- Data listing
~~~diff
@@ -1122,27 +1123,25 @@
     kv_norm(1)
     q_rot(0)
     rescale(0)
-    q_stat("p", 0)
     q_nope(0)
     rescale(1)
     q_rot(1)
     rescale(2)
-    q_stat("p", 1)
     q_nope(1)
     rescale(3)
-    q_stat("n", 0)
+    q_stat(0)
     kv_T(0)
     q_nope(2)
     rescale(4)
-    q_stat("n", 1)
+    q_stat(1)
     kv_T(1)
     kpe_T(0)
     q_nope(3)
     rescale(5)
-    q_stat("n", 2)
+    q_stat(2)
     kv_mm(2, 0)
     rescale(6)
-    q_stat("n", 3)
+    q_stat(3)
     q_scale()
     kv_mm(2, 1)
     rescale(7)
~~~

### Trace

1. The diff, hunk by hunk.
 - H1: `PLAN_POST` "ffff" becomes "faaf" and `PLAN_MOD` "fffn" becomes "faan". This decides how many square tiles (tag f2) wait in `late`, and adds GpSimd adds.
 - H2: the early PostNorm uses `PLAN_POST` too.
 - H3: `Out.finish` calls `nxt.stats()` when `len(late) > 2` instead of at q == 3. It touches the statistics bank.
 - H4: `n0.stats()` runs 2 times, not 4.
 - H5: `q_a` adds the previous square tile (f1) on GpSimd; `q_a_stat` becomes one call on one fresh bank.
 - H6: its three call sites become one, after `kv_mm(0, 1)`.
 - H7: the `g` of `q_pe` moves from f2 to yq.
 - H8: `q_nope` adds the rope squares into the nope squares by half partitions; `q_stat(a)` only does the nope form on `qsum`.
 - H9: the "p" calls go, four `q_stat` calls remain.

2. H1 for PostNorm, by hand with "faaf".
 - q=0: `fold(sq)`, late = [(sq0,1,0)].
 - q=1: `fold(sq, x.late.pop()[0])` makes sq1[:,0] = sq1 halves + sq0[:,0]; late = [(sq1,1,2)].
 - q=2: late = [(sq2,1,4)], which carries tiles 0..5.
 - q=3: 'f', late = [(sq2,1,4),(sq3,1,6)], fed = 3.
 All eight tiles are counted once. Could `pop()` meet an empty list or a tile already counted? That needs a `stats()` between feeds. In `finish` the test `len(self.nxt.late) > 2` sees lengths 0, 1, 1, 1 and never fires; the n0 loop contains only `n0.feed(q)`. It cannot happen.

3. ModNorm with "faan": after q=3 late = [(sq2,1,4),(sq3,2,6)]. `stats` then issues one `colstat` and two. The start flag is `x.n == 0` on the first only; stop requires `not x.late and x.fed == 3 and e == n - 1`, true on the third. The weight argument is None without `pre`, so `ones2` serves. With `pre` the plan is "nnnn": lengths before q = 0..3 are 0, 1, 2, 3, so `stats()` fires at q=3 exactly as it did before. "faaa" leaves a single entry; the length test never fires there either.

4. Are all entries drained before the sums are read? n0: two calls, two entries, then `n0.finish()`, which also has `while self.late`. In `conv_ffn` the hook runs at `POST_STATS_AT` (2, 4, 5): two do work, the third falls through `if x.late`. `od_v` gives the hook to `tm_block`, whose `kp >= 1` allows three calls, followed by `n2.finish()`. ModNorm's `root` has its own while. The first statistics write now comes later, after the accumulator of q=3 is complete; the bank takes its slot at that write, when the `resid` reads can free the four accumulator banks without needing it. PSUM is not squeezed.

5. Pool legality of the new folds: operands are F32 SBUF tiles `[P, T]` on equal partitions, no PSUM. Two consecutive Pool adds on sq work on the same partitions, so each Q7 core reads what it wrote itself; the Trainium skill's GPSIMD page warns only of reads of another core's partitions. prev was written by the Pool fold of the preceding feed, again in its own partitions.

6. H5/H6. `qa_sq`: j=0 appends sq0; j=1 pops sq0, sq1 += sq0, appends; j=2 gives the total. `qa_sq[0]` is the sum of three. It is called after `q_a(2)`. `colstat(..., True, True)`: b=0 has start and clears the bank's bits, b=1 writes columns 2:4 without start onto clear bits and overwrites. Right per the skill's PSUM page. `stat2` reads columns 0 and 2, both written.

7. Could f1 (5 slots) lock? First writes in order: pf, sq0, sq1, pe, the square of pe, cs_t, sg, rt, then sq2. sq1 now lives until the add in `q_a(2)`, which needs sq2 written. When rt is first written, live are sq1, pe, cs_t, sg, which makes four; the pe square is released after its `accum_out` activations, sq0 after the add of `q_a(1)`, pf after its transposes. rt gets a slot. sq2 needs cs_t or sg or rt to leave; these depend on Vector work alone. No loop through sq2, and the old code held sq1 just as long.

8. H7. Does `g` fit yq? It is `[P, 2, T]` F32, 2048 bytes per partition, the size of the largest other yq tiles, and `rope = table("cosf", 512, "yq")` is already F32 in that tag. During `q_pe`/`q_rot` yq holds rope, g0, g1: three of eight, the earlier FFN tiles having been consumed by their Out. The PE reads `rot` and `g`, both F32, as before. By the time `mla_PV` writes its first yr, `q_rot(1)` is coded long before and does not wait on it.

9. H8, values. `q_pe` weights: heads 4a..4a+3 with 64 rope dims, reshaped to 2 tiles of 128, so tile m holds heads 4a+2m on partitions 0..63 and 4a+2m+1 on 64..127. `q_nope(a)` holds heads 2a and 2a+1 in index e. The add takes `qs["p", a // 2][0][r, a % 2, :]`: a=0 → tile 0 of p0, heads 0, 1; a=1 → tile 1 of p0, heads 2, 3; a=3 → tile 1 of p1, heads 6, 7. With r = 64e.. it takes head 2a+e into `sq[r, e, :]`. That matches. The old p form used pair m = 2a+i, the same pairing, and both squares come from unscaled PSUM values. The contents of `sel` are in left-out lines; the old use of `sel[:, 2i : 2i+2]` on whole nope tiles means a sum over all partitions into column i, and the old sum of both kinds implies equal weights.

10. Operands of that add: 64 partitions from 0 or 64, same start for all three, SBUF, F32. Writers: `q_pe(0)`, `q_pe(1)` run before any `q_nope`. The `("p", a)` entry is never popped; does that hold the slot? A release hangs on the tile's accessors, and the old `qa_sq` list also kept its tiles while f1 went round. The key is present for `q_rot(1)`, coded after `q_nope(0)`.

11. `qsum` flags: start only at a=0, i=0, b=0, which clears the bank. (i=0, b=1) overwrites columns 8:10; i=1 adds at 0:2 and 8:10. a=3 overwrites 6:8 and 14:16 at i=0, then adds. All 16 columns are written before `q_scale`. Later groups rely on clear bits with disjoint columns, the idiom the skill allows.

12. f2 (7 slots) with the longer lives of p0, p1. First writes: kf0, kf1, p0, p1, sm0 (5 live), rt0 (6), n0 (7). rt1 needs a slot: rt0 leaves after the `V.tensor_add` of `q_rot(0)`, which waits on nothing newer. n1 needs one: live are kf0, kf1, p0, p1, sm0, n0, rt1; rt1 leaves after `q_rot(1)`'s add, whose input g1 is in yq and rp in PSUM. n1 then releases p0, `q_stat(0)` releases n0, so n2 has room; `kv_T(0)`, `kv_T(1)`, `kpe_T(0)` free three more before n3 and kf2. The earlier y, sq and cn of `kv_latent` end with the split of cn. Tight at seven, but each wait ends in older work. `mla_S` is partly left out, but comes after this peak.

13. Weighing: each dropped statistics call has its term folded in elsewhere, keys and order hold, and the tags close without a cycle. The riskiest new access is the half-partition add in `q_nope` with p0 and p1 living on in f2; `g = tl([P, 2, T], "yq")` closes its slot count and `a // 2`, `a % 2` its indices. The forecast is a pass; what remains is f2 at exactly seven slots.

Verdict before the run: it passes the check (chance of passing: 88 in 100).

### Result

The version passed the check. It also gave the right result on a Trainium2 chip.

==

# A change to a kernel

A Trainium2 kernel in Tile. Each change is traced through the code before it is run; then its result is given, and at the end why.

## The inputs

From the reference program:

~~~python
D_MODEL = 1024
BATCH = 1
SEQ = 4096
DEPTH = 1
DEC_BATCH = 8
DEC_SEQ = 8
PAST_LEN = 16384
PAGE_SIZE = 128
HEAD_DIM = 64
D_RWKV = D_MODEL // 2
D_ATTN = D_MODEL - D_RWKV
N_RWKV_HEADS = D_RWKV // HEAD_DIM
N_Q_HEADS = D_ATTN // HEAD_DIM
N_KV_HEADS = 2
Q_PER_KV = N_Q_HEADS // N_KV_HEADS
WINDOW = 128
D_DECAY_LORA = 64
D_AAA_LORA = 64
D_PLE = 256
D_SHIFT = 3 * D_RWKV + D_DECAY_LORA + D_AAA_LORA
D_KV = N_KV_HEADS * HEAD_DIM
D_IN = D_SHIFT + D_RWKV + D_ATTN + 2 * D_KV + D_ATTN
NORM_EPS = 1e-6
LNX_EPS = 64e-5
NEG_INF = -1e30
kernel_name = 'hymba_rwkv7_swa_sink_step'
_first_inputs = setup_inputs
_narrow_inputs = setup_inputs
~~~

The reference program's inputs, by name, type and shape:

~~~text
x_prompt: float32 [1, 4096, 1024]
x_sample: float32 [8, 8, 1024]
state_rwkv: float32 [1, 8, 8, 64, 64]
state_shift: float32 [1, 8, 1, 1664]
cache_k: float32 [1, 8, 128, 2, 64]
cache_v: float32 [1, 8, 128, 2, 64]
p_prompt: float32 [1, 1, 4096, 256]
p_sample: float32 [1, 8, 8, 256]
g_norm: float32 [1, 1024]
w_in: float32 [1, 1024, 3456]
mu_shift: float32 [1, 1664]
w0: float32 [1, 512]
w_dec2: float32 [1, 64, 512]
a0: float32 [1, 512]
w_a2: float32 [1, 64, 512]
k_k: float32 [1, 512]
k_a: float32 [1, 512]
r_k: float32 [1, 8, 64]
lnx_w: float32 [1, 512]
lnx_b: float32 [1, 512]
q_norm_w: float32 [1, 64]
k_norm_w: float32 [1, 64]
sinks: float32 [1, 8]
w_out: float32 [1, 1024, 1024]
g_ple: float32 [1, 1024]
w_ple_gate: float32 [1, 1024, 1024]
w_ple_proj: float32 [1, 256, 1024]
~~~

- Task instructions
Please copy each line from the material above in which the string "qsum" appears.

- Solution below
 - H8: `q_nope` adds the rope squares into the nope squares by half partitions; `q_stat(a)` only does the nope form on `qsum`.
11. `qsum` flags: start only at a=0, i=0, b=0, which clears the bank. (i=0, b=1) overwrites columns 8:10; i=1 adds at 0:2 and 8:10. a=3 overwrites 6:8 and 14:16 at i=0, then adds. All 16 columns are written before `q_scale`. Later groups rely on clear bits with disjoint columns, the idiom the skill allows.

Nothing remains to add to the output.